ACTIVITY -
When a line of the entries contains the word "maskb", report that line.

Segment Start: DATA RECORDS

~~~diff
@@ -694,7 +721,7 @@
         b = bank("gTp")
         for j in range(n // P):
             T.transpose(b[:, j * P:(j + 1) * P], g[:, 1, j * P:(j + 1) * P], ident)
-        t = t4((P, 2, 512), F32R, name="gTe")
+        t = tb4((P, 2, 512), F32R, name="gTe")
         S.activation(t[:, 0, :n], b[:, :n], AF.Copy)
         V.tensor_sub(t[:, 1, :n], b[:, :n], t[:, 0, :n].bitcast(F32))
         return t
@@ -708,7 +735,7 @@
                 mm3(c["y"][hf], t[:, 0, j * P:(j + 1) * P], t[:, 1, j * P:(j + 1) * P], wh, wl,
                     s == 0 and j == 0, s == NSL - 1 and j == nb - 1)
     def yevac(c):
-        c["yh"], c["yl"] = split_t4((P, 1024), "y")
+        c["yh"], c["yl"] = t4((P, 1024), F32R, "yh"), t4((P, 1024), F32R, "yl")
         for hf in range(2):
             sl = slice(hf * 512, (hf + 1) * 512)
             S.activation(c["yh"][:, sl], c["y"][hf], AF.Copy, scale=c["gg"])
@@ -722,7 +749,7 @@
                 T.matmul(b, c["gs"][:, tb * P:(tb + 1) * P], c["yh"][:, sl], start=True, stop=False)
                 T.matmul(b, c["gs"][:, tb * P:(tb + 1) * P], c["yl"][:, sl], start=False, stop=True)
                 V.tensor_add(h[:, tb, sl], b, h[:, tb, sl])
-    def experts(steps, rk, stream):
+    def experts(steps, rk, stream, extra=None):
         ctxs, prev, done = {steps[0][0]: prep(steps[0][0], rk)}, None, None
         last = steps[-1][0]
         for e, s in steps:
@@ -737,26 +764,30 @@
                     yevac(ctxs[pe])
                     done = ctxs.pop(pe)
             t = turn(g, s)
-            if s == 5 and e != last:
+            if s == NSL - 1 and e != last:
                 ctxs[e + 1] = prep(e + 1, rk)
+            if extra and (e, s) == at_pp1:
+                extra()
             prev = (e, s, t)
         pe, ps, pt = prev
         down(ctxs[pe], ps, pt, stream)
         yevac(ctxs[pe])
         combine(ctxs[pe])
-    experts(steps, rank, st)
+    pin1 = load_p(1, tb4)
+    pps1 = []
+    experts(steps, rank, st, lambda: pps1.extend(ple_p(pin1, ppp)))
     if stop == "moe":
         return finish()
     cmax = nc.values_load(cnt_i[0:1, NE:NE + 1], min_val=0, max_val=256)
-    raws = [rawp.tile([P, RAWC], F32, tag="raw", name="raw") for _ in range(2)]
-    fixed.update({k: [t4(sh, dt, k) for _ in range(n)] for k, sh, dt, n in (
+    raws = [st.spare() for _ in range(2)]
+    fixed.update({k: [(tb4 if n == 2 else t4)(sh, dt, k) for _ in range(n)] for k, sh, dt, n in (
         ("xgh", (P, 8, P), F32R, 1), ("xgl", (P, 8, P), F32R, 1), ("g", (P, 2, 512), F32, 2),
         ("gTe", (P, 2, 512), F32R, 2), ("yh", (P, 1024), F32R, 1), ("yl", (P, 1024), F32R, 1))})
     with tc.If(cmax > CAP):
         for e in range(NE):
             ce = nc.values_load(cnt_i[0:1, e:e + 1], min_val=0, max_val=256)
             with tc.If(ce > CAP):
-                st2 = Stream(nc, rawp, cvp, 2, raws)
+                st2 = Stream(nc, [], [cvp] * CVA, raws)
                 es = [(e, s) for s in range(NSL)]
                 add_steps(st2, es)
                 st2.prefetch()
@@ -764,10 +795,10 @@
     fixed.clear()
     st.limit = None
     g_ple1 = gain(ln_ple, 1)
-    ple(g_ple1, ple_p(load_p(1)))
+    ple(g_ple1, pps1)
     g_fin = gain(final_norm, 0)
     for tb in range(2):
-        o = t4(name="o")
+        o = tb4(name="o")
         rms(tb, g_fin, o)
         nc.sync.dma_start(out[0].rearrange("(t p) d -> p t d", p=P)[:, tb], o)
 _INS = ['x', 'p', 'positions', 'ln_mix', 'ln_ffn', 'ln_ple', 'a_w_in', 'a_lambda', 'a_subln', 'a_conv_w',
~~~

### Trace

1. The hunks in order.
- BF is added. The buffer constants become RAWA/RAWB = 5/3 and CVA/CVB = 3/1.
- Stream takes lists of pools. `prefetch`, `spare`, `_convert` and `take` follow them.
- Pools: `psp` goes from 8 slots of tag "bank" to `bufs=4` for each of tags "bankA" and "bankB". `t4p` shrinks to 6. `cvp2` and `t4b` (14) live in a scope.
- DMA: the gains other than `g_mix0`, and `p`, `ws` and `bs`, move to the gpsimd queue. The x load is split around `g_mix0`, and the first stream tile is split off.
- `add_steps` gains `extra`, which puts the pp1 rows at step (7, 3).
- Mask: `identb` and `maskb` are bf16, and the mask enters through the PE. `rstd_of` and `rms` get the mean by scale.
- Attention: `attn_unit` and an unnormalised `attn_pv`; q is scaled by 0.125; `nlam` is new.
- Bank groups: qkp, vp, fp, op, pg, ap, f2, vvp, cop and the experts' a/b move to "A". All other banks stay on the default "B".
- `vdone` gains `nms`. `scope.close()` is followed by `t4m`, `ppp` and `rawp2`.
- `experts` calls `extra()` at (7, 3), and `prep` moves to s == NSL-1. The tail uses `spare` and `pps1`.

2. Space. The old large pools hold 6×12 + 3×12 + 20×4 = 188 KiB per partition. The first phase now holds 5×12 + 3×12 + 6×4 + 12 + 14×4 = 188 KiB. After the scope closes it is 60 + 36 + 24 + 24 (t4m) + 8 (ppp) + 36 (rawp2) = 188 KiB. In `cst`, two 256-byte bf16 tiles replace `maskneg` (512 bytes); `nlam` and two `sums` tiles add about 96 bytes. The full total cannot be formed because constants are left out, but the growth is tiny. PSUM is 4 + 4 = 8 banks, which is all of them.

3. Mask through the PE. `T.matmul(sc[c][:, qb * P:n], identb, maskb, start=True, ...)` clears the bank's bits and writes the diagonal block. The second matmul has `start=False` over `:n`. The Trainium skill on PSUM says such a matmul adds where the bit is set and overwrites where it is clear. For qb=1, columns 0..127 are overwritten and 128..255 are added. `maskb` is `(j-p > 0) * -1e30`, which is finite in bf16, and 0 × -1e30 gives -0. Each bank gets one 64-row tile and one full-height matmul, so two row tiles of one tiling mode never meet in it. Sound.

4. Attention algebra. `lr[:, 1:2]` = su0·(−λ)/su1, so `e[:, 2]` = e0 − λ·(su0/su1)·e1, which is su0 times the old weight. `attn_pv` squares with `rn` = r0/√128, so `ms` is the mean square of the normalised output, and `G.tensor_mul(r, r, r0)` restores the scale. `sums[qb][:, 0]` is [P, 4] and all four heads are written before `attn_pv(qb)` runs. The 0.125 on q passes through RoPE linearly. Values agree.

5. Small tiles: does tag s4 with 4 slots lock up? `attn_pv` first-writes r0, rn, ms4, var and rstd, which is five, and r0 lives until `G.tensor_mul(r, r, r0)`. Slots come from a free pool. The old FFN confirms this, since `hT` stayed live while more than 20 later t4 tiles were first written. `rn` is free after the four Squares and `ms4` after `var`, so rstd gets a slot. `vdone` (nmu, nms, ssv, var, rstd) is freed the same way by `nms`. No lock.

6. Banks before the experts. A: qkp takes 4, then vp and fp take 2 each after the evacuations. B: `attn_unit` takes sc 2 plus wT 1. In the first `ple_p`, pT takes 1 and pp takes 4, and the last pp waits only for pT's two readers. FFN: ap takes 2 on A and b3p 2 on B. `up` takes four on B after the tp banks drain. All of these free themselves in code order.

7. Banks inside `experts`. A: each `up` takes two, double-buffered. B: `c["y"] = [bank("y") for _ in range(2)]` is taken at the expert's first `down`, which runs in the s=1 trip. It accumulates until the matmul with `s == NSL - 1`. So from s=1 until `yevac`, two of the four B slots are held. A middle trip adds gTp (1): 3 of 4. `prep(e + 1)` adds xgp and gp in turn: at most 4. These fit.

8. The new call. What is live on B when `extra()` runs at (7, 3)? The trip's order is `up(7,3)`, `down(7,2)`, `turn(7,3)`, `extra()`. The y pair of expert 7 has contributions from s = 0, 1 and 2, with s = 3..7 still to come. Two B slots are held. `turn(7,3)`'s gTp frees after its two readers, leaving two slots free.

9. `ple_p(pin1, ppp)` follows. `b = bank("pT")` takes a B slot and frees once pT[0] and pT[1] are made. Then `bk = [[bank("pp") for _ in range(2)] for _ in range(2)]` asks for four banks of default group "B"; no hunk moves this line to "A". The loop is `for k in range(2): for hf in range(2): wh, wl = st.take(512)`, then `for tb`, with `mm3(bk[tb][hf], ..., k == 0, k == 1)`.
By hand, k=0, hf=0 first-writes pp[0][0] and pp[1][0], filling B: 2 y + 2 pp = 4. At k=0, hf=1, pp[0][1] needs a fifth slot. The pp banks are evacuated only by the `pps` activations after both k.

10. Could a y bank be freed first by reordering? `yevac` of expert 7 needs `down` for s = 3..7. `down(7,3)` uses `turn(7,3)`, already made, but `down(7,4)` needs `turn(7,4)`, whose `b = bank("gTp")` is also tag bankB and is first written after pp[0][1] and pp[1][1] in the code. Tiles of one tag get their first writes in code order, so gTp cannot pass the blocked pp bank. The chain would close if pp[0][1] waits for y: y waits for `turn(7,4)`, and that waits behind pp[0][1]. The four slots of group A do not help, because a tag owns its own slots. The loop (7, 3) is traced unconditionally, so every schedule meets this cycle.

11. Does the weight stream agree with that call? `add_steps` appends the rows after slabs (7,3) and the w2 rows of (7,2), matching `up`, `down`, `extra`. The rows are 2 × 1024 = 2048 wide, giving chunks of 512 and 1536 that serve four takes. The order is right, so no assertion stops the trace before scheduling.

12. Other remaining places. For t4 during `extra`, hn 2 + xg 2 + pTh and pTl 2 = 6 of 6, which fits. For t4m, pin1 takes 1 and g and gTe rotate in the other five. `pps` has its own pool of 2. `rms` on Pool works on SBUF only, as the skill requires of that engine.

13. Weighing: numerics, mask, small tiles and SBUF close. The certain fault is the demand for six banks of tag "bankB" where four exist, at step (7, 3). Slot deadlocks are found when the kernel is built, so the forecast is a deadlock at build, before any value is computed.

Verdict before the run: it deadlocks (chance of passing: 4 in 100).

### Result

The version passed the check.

Segment End: DATA RECORDS

YOUR SOLUTION -
- Mask: `identb` and `maskb` are bf16, and the mask enters through the PE. `rstd_of` and `rms` get the mean by scale.
3. Mask through the PE. `T.matmul(sc[c][:, qb * P:n], identb, maskb, start=True, ...)` clears the bank's bits and writes the diagonal block. The second matmul has `start=False` over `:n`. The Trainium skill on PSUM says such a matmul adds where the bit is set and overwrites where it is clear. For qb=1, columns 0..127 are overwritten and 128..255 are added. `maskb` is `(j-p > 0) * -1e30`, which is finite in bf16, and 0 × -1e30 gives -0. Each bank gets one 64-row tile and one full-height matmul, so two row tiles of one tiling mode never meet in it. Sound.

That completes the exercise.